# TASK REQUIREMENTS:
Take the data below and extract the lines from the one with "kv = (rmsnorm(ckv, mla_kv_norm_g[l])" to the one with "L, MLA_ROPE_DIM))], axis=-1)", inclusive, exactly as written.

# SUPPLIED RECORDS:
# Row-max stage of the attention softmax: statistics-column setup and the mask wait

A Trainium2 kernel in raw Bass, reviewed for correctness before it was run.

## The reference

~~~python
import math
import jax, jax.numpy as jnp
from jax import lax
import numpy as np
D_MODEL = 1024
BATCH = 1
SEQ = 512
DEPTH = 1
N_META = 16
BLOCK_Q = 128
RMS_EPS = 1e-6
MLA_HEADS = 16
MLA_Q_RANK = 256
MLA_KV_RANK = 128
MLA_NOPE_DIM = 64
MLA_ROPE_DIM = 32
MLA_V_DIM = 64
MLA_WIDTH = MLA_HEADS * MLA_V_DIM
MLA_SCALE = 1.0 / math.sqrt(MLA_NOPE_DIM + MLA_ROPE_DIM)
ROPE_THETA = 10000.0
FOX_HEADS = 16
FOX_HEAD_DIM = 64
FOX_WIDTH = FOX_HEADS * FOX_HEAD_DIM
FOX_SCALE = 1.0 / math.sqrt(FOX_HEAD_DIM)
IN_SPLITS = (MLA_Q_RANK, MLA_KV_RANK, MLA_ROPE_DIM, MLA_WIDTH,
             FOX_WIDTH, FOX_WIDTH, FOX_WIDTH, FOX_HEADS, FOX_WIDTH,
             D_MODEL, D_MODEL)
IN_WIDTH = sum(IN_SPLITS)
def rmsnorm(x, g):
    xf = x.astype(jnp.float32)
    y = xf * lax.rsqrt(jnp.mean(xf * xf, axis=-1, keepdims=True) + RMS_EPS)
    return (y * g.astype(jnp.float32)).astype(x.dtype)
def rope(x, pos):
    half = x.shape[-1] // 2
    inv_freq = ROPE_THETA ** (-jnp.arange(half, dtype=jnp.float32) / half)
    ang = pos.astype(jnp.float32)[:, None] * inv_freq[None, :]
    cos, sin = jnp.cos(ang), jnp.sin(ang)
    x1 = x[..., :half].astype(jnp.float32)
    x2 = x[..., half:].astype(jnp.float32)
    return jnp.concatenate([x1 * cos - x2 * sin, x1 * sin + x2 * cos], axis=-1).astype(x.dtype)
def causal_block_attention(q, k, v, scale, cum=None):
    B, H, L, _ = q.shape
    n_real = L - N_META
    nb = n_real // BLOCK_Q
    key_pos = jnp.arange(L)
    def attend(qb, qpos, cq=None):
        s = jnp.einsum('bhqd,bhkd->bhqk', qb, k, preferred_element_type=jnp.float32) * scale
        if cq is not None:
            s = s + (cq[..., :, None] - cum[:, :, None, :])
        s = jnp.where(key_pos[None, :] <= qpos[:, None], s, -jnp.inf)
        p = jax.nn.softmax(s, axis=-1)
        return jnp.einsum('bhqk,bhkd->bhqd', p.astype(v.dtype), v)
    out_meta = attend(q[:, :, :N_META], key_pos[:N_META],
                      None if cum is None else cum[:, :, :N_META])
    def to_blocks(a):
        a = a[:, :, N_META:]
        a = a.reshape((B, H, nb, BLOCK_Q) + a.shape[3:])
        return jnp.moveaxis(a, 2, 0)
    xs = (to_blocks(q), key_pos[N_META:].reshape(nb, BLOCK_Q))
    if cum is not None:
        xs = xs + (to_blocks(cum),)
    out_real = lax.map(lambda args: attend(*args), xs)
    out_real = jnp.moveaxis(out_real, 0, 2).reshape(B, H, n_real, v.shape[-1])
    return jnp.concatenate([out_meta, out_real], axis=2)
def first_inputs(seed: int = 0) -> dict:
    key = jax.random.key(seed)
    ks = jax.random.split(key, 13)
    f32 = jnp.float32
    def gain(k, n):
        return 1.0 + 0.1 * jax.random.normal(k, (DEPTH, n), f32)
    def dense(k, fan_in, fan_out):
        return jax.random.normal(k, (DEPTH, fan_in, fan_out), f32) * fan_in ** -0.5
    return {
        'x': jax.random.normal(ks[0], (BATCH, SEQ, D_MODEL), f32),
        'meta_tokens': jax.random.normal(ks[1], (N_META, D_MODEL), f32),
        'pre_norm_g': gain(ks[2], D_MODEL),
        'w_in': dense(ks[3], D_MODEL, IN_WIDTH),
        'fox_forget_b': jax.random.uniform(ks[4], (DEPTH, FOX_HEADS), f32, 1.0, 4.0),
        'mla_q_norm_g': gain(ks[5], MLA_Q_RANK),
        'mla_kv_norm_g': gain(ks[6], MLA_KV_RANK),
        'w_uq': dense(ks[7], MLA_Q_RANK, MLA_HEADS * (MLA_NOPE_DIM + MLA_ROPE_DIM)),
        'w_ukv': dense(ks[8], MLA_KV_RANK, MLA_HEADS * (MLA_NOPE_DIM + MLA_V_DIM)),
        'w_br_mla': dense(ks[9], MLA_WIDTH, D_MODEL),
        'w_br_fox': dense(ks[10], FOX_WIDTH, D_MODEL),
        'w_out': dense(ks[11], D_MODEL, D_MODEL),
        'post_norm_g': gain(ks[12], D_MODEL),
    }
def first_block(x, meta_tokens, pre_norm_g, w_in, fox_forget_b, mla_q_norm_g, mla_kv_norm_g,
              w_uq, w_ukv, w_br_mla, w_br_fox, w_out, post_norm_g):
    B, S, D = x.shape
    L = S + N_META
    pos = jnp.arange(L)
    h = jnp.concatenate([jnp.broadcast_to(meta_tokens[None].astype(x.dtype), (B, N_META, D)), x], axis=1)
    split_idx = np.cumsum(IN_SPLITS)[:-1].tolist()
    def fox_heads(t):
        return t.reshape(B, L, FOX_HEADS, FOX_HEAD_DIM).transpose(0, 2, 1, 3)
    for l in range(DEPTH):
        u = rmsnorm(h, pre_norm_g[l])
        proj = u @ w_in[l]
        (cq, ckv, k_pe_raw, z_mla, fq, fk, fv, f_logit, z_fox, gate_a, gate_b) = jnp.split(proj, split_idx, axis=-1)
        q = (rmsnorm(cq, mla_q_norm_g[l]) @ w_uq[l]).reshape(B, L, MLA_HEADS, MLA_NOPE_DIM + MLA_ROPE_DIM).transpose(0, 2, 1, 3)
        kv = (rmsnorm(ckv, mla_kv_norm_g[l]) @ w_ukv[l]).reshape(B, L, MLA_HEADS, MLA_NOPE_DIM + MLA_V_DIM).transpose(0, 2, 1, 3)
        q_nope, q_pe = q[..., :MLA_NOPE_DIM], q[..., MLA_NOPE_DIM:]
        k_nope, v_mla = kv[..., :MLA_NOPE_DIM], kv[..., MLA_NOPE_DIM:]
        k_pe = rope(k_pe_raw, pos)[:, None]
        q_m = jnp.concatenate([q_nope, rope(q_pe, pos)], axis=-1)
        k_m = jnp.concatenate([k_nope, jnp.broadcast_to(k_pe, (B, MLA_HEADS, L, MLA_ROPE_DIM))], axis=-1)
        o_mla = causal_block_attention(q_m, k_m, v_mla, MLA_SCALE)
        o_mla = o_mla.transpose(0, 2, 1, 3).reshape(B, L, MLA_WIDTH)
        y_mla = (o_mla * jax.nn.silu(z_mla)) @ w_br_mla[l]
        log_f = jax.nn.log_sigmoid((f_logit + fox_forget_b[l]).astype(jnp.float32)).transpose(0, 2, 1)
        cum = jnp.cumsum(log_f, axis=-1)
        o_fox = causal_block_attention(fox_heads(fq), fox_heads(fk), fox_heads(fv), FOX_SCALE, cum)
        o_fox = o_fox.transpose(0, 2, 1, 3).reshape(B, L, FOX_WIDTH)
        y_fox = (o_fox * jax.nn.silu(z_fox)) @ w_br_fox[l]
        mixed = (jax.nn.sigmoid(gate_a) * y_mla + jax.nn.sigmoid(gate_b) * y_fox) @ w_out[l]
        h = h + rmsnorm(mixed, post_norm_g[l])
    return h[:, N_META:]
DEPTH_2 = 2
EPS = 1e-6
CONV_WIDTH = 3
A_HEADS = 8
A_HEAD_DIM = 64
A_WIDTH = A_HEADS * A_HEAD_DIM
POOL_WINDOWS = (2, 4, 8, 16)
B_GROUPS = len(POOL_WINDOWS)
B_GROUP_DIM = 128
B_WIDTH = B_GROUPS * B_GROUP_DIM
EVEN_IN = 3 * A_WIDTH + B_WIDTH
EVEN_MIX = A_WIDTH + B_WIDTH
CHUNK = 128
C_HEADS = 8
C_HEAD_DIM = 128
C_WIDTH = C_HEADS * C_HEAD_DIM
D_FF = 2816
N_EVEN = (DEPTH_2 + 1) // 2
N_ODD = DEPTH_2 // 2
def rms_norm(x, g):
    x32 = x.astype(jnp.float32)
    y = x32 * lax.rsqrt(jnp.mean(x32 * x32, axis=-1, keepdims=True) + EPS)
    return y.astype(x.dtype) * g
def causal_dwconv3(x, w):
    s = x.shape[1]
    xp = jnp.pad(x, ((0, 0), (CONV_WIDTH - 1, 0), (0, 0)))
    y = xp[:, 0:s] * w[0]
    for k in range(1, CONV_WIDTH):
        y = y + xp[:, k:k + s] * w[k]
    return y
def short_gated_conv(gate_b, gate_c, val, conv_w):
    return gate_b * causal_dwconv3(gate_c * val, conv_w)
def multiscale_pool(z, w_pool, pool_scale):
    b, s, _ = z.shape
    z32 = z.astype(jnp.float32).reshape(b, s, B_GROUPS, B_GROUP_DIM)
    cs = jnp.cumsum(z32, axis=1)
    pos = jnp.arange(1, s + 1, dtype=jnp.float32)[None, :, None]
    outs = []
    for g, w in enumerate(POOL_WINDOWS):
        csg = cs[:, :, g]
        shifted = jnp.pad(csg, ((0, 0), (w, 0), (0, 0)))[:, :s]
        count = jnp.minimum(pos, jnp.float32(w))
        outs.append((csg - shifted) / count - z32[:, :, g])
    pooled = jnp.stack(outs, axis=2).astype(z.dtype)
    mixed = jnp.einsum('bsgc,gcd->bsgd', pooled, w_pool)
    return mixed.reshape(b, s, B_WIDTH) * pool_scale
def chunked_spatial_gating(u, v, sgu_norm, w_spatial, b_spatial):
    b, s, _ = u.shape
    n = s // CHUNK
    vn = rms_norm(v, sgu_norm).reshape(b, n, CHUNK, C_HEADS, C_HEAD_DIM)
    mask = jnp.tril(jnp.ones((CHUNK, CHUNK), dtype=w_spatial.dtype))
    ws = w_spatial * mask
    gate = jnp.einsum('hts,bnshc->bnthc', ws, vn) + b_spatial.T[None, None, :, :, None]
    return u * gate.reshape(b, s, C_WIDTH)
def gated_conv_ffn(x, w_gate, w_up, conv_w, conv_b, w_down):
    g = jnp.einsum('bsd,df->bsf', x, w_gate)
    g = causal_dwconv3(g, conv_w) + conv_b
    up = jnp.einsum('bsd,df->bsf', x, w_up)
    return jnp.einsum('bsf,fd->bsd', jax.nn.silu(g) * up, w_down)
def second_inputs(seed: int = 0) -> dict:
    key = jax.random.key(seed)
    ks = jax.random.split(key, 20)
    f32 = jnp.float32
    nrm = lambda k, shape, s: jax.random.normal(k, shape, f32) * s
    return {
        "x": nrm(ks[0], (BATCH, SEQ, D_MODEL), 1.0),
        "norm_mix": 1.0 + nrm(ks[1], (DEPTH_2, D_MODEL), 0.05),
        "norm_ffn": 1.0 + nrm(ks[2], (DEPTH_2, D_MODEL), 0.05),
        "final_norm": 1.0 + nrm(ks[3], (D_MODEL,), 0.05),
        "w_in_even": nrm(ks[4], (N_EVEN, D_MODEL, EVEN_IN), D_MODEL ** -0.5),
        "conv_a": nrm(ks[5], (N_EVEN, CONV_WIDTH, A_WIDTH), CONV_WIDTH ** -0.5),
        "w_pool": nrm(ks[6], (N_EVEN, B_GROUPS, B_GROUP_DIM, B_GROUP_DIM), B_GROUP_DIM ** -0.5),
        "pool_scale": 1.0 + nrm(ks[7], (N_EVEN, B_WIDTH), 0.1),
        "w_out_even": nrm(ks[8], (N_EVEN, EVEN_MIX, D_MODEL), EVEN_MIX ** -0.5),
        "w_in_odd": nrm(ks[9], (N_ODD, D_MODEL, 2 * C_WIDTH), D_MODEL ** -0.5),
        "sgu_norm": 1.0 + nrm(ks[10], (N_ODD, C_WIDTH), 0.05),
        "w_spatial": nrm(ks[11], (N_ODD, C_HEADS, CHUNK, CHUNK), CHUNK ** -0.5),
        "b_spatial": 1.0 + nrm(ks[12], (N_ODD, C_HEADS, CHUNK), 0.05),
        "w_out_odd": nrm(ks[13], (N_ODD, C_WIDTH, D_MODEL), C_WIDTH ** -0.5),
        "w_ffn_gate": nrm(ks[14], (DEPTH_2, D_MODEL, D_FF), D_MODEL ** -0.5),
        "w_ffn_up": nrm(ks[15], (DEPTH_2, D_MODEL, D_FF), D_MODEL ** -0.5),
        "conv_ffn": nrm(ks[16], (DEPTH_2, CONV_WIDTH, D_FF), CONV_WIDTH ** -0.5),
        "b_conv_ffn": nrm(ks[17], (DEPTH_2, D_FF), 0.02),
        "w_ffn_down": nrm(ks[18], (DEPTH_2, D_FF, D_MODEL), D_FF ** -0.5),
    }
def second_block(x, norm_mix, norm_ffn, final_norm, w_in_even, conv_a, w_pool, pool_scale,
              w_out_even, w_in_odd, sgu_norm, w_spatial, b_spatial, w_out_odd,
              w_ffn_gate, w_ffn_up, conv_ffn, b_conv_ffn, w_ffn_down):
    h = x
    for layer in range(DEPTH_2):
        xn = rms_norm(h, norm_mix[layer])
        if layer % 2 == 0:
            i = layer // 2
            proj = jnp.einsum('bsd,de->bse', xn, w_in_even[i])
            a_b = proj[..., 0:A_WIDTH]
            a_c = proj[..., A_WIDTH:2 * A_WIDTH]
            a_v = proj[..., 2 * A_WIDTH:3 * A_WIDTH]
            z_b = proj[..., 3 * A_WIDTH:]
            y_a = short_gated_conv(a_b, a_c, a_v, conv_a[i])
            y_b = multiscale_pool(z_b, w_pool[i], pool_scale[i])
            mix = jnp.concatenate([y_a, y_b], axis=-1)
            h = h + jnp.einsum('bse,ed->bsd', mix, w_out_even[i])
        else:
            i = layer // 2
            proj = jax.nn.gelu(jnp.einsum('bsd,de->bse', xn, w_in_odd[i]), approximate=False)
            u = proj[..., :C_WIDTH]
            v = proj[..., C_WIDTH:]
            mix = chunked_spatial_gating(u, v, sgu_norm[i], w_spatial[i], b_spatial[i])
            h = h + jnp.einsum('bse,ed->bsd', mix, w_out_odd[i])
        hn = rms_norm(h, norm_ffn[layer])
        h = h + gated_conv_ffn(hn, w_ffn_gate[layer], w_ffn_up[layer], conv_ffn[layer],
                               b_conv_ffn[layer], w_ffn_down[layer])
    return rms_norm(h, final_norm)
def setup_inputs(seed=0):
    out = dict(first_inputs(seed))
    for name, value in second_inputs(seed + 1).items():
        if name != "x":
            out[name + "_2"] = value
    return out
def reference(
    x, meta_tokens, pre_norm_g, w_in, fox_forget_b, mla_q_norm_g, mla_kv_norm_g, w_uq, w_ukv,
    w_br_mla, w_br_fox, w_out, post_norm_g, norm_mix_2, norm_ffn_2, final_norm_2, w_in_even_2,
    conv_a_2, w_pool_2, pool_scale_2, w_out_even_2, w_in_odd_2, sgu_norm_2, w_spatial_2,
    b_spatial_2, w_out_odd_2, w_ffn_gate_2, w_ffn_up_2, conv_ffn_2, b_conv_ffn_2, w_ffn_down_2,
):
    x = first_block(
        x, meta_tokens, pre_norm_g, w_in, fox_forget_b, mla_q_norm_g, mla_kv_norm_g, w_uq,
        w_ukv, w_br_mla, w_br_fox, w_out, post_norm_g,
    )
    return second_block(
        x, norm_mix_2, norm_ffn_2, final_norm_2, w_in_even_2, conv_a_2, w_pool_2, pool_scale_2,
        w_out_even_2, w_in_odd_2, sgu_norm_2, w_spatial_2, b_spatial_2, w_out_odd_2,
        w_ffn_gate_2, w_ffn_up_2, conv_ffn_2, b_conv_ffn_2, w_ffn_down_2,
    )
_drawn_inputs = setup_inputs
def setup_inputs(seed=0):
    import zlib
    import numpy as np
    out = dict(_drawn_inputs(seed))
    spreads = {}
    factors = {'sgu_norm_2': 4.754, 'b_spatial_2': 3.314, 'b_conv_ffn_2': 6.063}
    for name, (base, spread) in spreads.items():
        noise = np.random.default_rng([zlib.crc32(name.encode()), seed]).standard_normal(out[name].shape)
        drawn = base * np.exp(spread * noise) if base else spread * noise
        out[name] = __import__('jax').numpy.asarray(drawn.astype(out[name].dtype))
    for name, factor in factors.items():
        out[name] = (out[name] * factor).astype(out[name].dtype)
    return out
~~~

# SOLUTION TO THE PROBLEM:
        kv = (rmsnorm(ckv, mla_kv_norm_g[l]) @ w_ukv[l]).reshape(B, L, MLA_HEADS, MLA_NOPE_DIM + MLA_V_DIM).transpose(0, 2, 1, 3)
        q_nope, q_pe = q[..., :MLA_NOPE_DIM], q[..., MLA_NOPE_DIM:]
        k_nope, v_mla = kv[..., :MLA_NOPE_DIM], kv[..., MLA_NOPE_DIM:]
        k_pe = rope(k_pe_raw, pos)[:, None]
        q_m = jnp.concatenate([q_nope, rope(q_pe, pos)], axis=-1)
        k_m = jnp.concatenate([k_nope, jnp.broadcast_to(k_pe, (B, MLA_HEADS, L, MLA_ROPE_DIM))], axis=-1)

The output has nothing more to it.